- [WHAT IS REQUIRED]:
Would you return, word for word, the lines of the data below from the line with "8. Start flags" through the line with "- h=1: start=False", and no others?

══════════════════════════════

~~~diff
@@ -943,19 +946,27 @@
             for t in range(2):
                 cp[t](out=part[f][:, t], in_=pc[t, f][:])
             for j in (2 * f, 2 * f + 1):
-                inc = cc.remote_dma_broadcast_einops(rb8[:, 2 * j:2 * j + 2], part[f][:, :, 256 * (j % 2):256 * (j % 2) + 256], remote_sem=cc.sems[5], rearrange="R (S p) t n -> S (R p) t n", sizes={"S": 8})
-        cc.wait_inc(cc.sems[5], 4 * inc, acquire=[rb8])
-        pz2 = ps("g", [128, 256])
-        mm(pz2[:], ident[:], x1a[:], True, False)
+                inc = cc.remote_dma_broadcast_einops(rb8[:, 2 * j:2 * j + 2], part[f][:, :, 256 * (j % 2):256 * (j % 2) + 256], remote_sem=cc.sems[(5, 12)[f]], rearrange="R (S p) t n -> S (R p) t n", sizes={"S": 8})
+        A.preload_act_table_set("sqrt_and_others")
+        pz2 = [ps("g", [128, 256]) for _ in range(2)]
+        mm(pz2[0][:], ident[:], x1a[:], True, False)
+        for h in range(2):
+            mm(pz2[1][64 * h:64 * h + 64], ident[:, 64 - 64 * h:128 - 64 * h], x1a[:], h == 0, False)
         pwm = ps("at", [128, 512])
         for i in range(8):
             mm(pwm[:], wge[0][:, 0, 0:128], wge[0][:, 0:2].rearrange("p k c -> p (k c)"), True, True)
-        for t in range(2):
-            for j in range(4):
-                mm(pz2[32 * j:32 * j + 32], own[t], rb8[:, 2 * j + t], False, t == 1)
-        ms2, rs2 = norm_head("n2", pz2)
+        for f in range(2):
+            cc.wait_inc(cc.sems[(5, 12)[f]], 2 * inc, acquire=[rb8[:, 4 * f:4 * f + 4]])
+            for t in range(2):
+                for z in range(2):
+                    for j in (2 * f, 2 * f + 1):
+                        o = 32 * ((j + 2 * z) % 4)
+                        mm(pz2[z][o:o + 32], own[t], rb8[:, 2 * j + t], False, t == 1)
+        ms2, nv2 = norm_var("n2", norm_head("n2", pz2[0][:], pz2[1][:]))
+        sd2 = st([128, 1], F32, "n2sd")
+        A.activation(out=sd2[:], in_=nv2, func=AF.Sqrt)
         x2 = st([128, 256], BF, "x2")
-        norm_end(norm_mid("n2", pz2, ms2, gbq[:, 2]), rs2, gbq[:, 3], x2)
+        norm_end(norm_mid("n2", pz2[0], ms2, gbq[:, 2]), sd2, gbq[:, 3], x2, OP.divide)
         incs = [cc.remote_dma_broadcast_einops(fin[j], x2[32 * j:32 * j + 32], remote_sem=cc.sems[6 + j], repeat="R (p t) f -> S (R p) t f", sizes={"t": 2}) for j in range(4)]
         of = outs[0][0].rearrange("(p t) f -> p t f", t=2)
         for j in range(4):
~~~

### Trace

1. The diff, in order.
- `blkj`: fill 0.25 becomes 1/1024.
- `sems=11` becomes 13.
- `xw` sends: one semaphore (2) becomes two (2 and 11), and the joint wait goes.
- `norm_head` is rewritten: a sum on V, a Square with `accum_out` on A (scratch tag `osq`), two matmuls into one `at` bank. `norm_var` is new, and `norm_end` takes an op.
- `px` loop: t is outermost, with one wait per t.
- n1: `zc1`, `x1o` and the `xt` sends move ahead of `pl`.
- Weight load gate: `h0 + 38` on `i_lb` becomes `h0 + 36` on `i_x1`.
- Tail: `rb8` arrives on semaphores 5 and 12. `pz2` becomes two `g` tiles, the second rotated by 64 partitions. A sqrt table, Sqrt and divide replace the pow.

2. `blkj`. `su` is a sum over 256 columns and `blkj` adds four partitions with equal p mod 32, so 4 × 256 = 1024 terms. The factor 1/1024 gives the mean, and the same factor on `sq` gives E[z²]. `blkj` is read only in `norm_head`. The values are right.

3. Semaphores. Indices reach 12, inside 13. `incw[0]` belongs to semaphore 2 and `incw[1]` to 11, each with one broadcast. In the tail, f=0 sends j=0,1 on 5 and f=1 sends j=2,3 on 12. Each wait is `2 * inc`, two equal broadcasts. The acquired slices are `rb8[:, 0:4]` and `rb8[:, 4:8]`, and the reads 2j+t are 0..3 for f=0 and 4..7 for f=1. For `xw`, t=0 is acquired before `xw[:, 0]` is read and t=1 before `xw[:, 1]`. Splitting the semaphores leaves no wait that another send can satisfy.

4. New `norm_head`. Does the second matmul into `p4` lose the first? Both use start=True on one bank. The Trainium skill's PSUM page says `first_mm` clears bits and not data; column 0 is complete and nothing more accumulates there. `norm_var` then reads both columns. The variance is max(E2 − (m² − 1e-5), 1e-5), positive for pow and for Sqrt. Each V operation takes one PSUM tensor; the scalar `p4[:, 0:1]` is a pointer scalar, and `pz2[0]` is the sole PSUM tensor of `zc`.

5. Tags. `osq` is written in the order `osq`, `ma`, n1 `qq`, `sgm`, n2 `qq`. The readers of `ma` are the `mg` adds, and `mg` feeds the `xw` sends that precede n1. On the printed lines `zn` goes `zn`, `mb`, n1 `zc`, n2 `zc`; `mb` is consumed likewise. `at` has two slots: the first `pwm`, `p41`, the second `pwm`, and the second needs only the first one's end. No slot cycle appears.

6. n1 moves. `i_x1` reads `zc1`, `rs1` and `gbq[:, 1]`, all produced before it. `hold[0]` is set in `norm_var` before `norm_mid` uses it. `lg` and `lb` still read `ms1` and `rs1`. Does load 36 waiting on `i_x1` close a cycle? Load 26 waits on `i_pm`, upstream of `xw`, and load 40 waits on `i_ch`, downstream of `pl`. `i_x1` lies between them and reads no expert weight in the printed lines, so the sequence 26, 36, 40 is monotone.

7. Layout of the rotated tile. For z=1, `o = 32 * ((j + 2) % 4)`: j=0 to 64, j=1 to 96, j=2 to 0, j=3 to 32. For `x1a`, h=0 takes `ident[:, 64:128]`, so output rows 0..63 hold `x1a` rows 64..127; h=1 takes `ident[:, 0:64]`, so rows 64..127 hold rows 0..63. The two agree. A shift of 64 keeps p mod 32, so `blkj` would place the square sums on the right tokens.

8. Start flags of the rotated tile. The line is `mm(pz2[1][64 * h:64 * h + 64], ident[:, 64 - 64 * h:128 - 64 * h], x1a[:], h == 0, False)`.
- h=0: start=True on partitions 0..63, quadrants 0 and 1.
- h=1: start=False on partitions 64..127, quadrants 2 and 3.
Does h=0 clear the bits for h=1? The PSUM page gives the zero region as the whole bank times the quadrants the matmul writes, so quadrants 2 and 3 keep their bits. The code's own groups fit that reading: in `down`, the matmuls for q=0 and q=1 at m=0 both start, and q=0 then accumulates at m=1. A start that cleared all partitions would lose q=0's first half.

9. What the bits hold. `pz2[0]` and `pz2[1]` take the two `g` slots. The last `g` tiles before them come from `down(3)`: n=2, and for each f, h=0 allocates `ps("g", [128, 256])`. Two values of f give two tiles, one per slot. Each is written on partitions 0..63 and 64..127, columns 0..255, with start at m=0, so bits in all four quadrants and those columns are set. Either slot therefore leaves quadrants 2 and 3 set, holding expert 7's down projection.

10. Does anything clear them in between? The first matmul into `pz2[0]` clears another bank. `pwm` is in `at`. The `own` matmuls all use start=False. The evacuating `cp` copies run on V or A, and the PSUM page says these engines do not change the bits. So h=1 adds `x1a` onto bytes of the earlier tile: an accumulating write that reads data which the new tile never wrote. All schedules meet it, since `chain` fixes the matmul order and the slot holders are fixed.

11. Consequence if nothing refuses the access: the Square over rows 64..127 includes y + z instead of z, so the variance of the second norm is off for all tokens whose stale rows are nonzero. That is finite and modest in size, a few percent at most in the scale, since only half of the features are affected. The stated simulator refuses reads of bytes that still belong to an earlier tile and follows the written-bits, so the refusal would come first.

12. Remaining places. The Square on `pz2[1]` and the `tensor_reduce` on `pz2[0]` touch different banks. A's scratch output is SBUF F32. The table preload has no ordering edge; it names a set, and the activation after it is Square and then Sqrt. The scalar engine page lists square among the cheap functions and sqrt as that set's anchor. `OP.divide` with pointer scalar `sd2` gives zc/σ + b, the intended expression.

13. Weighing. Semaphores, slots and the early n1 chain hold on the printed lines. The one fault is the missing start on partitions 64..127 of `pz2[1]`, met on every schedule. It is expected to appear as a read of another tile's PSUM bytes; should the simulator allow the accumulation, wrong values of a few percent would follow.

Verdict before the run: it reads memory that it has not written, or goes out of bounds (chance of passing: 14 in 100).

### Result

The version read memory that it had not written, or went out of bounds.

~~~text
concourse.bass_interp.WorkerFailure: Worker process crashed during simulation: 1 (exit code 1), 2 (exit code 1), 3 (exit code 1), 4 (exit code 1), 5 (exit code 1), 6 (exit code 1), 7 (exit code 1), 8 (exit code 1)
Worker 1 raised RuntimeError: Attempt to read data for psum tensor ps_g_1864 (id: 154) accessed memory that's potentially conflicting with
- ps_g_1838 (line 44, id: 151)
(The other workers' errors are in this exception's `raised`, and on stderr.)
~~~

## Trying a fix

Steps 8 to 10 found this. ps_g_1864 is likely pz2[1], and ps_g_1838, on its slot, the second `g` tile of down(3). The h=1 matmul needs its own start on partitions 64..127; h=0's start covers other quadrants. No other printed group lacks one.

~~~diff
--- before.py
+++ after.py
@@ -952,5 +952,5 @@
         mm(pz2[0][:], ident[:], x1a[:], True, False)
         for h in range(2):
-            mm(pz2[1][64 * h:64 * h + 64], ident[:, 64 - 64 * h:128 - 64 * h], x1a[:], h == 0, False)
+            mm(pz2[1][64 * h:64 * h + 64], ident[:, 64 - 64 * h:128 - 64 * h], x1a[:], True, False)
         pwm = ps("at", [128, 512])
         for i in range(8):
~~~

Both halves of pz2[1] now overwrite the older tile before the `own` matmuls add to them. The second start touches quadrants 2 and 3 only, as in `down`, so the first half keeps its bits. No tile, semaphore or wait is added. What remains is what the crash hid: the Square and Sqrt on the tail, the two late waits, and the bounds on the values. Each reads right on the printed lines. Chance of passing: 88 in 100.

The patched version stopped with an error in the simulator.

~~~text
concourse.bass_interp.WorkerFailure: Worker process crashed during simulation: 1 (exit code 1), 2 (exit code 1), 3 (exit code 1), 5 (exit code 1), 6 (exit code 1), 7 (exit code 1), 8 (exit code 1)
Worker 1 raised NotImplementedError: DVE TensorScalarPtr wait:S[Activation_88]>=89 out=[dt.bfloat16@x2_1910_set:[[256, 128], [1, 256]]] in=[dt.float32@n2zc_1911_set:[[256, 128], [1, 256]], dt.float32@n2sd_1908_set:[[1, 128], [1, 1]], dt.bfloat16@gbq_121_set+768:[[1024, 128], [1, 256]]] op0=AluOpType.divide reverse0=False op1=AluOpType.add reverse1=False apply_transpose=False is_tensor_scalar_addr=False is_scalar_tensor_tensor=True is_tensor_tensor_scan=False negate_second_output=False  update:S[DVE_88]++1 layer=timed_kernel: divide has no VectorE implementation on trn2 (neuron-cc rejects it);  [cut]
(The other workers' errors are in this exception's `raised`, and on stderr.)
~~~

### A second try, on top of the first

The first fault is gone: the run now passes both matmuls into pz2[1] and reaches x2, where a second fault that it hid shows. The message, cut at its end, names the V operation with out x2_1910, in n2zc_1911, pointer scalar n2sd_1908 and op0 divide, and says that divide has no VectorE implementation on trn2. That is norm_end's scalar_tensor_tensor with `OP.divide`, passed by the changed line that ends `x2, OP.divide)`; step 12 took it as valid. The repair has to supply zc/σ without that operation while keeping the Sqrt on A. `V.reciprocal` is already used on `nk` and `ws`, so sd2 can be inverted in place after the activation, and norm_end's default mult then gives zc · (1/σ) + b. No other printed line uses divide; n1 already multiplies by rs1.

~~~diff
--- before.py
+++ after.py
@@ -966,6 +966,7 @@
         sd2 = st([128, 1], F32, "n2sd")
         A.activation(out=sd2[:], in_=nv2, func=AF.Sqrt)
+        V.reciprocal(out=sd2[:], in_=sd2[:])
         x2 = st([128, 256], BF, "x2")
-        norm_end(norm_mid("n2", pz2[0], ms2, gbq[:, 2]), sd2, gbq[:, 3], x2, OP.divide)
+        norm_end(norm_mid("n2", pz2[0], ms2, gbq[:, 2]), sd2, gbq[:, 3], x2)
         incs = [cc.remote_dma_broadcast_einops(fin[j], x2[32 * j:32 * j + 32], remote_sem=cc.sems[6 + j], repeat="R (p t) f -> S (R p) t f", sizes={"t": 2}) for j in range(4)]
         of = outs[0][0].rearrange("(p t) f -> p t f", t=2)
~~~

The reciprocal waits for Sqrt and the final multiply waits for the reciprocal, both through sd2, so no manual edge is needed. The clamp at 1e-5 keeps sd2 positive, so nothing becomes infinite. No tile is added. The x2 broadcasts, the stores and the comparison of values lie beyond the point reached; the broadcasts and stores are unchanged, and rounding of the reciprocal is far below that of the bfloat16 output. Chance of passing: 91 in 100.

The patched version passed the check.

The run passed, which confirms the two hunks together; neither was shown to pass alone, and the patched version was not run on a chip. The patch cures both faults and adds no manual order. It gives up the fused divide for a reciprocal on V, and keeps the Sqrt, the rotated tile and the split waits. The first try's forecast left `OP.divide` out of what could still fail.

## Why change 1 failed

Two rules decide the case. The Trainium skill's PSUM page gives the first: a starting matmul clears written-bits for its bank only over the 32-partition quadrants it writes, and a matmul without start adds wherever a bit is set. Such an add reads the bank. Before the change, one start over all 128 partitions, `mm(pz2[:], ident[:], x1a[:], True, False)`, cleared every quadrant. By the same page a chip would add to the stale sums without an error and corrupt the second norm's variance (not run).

══════════════════════════════

- [RESPONSE TO THE TASK]:
8. Start flags of the rotated tile. The line is `mm(pz2[1][64 * h:64 * h + 64], ident[:, 64 - 64 * h:128 - 64 * h], x1a[:], h == 0, False)`.
- h=0: start=True on partitions 0..63, quadrants 0 and 1.
- h=1: start=False on partitions 64..127, quadrants 2 and 3.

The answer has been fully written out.